Records from a data collection:

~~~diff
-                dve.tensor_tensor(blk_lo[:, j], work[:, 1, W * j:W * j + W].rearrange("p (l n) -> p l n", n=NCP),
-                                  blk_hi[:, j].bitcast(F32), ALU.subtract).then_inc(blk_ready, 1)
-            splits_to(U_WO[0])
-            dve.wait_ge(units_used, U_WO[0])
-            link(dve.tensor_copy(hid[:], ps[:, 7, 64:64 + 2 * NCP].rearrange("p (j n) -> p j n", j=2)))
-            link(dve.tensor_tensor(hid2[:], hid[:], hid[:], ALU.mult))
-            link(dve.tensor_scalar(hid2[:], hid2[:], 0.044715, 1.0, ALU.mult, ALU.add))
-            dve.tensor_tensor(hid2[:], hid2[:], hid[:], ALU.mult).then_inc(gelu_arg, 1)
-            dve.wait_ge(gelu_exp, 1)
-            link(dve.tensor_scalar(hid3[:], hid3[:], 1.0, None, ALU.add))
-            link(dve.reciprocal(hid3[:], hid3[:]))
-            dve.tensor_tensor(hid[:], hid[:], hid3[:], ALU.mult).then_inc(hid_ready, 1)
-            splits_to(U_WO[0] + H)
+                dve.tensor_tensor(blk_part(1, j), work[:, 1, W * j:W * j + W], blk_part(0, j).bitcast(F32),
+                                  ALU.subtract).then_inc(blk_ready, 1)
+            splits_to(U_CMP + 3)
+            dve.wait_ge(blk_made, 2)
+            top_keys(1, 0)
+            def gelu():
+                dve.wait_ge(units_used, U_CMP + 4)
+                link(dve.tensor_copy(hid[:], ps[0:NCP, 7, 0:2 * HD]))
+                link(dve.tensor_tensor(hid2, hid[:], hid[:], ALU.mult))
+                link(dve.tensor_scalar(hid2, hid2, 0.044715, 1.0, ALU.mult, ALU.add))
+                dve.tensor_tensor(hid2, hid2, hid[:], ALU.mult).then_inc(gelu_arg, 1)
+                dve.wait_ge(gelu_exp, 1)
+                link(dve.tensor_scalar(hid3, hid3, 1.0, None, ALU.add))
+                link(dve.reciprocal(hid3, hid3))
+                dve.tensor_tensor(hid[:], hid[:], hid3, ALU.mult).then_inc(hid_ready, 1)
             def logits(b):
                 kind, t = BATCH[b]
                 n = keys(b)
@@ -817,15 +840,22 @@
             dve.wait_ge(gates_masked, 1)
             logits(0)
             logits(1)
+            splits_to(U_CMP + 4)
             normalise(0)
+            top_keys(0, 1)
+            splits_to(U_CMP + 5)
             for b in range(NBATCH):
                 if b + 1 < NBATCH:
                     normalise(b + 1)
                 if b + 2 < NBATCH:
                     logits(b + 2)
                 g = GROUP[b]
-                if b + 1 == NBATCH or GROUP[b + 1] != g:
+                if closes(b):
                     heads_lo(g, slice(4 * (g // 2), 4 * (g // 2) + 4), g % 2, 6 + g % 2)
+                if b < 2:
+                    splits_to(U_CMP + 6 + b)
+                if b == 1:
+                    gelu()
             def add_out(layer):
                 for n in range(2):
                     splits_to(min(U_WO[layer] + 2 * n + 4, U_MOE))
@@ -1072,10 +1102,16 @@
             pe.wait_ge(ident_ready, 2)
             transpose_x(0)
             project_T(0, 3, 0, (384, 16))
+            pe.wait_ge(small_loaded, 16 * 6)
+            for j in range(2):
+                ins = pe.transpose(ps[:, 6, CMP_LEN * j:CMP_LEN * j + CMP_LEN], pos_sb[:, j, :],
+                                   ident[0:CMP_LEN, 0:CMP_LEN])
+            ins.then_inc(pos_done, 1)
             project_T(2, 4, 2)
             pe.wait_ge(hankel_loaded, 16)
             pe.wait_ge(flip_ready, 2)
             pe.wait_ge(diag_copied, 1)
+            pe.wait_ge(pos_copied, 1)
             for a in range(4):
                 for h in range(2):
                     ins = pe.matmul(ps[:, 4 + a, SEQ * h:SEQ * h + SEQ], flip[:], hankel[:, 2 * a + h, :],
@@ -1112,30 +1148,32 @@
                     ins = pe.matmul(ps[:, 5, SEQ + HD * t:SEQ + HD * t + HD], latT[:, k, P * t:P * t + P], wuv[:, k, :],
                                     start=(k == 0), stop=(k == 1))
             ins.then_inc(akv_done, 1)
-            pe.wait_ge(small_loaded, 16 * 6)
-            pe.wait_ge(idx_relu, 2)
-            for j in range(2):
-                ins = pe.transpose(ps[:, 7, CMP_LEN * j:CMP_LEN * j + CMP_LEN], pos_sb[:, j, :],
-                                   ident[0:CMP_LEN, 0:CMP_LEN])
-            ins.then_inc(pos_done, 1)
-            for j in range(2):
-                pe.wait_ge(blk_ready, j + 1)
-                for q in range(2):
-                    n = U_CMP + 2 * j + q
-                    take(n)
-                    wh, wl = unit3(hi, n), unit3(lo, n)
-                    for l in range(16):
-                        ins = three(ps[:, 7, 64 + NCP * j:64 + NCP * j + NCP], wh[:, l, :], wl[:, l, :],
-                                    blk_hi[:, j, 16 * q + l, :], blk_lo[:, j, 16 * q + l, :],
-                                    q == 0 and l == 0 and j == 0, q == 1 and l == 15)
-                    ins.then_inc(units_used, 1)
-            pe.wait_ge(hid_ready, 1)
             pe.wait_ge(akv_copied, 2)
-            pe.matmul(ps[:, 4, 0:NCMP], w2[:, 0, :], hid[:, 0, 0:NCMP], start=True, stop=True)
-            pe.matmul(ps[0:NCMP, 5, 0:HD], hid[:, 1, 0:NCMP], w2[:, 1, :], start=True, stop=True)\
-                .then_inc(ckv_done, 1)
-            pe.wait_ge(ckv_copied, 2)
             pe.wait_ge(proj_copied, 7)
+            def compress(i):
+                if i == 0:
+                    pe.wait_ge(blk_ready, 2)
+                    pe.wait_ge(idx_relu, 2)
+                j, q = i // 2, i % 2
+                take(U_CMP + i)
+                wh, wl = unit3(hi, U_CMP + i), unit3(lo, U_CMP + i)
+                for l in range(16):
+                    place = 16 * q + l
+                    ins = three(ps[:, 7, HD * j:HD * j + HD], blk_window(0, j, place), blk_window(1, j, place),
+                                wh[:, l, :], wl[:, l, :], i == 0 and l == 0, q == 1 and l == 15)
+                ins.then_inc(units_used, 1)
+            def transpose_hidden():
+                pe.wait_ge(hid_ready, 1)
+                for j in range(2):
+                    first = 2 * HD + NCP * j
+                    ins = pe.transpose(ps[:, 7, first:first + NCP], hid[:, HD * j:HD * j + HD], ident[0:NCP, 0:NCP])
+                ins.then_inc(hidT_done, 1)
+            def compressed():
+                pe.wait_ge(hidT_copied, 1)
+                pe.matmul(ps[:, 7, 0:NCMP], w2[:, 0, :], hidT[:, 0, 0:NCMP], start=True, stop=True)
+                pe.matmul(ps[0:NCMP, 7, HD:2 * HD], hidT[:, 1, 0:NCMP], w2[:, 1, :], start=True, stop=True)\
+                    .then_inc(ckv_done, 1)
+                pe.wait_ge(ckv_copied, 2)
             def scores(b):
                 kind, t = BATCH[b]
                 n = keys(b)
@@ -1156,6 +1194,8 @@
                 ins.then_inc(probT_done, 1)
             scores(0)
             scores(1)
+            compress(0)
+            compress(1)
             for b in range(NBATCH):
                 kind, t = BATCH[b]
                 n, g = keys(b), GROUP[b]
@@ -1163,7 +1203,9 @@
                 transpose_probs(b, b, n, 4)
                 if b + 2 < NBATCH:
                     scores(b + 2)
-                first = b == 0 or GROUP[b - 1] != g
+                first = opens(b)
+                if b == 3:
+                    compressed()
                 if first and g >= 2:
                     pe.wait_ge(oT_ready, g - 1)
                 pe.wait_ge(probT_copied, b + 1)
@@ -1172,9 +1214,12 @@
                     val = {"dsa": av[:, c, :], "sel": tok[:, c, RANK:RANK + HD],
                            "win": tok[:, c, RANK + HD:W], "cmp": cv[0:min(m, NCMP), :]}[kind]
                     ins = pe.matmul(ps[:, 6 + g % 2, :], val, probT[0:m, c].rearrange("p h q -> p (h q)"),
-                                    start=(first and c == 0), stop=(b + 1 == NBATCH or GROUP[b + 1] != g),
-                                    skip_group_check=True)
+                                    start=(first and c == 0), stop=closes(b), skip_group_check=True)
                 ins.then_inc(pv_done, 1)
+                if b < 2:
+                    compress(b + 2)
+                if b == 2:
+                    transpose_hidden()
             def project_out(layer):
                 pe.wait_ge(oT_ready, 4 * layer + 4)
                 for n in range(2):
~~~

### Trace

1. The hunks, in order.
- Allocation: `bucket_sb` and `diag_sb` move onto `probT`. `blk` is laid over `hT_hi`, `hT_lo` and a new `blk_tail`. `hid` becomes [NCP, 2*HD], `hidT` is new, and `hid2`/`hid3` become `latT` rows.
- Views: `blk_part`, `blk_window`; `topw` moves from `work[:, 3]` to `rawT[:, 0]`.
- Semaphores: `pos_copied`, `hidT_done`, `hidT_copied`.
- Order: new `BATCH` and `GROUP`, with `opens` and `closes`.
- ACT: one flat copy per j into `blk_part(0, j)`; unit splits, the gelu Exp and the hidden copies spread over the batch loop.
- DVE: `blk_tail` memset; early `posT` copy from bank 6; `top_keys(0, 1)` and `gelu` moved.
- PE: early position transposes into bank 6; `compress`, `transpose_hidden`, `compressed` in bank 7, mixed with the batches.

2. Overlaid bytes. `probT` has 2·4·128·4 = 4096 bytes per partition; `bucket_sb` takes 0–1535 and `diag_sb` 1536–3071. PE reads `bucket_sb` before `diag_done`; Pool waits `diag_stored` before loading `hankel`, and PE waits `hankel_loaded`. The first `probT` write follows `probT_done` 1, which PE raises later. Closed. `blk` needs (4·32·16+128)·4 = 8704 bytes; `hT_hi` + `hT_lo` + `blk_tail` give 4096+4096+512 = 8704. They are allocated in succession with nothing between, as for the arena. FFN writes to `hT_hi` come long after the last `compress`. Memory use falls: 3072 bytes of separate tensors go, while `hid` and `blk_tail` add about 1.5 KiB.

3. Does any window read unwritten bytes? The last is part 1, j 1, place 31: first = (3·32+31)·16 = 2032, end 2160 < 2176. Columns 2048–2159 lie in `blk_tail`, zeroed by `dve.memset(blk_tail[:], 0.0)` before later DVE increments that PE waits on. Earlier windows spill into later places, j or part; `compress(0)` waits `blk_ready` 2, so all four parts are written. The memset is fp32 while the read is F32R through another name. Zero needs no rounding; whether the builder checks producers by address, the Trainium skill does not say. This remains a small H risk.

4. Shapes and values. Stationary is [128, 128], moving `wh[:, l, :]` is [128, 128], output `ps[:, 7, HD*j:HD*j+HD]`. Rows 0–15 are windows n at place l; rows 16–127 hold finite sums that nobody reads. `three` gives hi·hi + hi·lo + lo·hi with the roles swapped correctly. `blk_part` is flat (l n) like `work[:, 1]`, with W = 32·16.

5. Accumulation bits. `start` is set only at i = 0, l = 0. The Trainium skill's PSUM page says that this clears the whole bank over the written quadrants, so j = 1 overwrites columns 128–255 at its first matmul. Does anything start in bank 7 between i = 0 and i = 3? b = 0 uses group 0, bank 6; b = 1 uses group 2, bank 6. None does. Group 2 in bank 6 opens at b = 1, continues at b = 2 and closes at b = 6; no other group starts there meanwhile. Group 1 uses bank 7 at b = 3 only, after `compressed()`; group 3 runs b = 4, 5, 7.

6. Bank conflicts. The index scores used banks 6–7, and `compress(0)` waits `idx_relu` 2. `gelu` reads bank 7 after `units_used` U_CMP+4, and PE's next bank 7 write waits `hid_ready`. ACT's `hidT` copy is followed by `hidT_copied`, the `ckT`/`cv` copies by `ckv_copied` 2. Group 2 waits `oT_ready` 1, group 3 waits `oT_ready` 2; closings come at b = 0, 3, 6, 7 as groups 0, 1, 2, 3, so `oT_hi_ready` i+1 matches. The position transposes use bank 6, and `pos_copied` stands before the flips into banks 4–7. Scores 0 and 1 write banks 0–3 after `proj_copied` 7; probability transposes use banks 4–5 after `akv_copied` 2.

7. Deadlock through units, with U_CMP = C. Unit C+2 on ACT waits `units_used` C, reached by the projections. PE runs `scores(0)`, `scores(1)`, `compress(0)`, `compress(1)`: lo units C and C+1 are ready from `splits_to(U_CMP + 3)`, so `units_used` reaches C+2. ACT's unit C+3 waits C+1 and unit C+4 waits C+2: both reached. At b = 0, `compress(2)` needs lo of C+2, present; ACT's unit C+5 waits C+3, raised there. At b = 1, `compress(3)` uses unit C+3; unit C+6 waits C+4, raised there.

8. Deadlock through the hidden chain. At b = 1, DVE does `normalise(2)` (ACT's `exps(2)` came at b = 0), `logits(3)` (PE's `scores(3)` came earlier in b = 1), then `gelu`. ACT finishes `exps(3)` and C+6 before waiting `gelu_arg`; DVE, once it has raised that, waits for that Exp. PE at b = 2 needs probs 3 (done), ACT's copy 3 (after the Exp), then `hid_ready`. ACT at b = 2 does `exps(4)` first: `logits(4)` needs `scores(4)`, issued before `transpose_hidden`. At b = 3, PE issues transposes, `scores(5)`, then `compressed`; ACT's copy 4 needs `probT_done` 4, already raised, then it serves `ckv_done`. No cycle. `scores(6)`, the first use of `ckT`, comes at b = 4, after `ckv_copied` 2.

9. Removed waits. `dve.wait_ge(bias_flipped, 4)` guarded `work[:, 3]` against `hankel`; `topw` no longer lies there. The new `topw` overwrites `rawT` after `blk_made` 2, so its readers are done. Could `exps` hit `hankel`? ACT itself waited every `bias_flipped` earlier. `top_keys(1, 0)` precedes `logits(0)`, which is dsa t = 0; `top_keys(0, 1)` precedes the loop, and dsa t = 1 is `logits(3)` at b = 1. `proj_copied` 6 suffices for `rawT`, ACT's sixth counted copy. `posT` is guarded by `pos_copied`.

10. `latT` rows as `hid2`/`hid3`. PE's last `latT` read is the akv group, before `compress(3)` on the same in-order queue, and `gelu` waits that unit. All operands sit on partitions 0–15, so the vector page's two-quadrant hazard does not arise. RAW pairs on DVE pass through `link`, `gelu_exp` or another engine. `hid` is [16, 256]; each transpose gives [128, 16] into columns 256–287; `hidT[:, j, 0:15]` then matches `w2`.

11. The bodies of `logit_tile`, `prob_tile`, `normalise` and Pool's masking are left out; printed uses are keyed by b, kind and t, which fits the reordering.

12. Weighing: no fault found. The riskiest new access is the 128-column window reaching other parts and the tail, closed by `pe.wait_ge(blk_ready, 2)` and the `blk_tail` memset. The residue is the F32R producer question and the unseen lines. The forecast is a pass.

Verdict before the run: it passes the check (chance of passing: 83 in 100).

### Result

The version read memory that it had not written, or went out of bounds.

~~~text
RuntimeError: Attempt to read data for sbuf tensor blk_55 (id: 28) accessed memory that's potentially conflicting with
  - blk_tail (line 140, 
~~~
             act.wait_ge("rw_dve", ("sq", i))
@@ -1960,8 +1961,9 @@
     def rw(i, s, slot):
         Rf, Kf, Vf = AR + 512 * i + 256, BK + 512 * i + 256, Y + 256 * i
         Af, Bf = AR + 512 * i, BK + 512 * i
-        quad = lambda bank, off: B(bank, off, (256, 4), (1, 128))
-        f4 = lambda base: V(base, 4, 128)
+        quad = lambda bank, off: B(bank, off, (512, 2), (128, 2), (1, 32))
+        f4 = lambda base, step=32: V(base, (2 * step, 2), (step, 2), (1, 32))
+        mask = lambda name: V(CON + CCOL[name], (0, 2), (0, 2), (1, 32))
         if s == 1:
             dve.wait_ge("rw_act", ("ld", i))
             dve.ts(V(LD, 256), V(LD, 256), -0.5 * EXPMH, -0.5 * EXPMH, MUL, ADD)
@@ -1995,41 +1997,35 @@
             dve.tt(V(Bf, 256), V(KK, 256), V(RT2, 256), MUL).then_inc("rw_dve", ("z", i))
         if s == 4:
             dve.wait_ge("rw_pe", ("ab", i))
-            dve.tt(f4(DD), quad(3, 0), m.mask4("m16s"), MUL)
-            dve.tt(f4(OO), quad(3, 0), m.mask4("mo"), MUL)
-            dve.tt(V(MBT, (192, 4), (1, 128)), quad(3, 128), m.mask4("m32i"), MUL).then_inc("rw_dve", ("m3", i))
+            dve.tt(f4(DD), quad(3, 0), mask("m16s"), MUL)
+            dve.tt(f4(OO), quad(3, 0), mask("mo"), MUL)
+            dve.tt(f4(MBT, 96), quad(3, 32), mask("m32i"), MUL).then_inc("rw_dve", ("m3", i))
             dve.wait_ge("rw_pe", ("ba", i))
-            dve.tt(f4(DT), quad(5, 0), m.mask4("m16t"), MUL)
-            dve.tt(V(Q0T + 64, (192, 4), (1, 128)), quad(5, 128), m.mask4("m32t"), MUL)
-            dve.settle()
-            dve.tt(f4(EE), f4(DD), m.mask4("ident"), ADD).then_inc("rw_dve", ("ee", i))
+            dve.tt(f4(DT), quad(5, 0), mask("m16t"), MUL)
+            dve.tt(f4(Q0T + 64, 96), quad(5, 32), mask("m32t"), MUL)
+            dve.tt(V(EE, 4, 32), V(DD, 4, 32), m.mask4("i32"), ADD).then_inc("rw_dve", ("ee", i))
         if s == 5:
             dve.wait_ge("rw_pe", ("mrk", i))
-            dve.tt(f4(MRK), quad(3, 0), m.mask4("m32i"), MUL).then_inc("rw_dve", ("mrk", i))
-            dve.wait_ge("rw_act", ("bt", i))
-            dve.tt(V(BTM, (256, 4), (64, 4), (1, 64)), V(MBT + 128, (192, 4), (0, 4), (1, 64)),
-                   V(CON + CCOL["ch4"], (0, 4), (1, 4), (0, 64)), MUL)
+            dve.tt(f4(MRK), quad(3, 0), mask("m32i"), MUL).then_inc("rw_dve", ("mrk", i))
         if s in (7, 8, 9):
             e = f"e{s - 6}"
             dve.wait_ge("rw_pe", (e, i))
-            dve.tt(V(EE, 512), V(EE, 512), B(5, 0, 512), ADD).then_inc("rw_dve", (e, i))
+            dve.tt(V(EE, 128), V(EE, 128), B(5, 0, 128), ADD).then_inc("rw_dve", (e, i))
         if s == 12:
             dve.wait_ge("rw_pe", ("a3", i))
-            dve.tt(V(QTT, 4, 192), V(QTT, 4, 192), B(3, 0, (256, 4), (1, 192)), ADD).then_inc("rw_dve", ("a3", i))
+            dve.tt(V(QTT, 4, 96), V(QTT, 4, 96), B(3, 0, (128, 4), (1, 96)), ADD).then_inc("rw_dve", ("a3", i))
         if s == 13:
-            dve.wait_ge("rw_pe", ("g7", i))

Assignment:
The lines sought are those in the data above that include the string "reads"; copy each one.

Answer for the task:
2. Overlaid bytes. `probT` has 2·4·128·4 = 4096 bytes per partition; `bucket_sb` takes 0–1535 and `diag_sb` 1536–3071. PE reads `bucket_sb` before `diag_done`; Pool waits `diag_stored` before loading `hankel`, and PE waits `hankel_loaded`. The first `probT` write follows `probT_done` 1, which PE raises later. Closed. `blk` needs (4·32·16+128)·4 = 8704 bytes; `hT_hi` + `hT_lo` + `blk_tail` give 4096+4096+512 = 8704. They are allocated in succession with nothing between, as for the arena. FFN writes to `hT_hi` come long after the last `compress`. Memory use falls: 3072 bytes of separate tensors go, while `hid` and `blk_tail` add about 1.5 KiB.
4. Shapes and values. Stationary is [128, 128], moving `wh[:, l, :]` is [128, 128], output `ps[:, 7, HD*j:HD*j+HD]`. Rows 0–15 are windows n at place l; rows 16–127 hold finite sums that nobody reads. `three` gives hi·hi + hi·lo + lo·hi with the roles swapped correctly. `blk_part` is flat (l n) like `work[:, 1]`, with W = 32·16.
6. Bank conflicts. The index scores used banks 6–7, and `compress(0)` waits `idx_relu` 2. `gelu` reads bank 7 after `units_used` U_CMP+4, and PE's next bank 7 write waits `hid_ready`. ACT's `hidT` copy is followed by `hidT_copied`, the `ckT`/`cv` copies by `ckv_copied` 2. Group 2 waits `oT_ready` 1, group 3 waits `oT_ready` 2; closings come at b = 0, 3, 6, 7 as groups 0, 1, 2, 3, so `oT_hi_ready` i+1 matches. The position transposes use bank 6, and `pos_copied` stands before the flips into banks 4–7. Scores 0 and 1 write banks 0–3 after `proj_copied` 7; probability transposes use banks 4–5 after `akv_copied` 2.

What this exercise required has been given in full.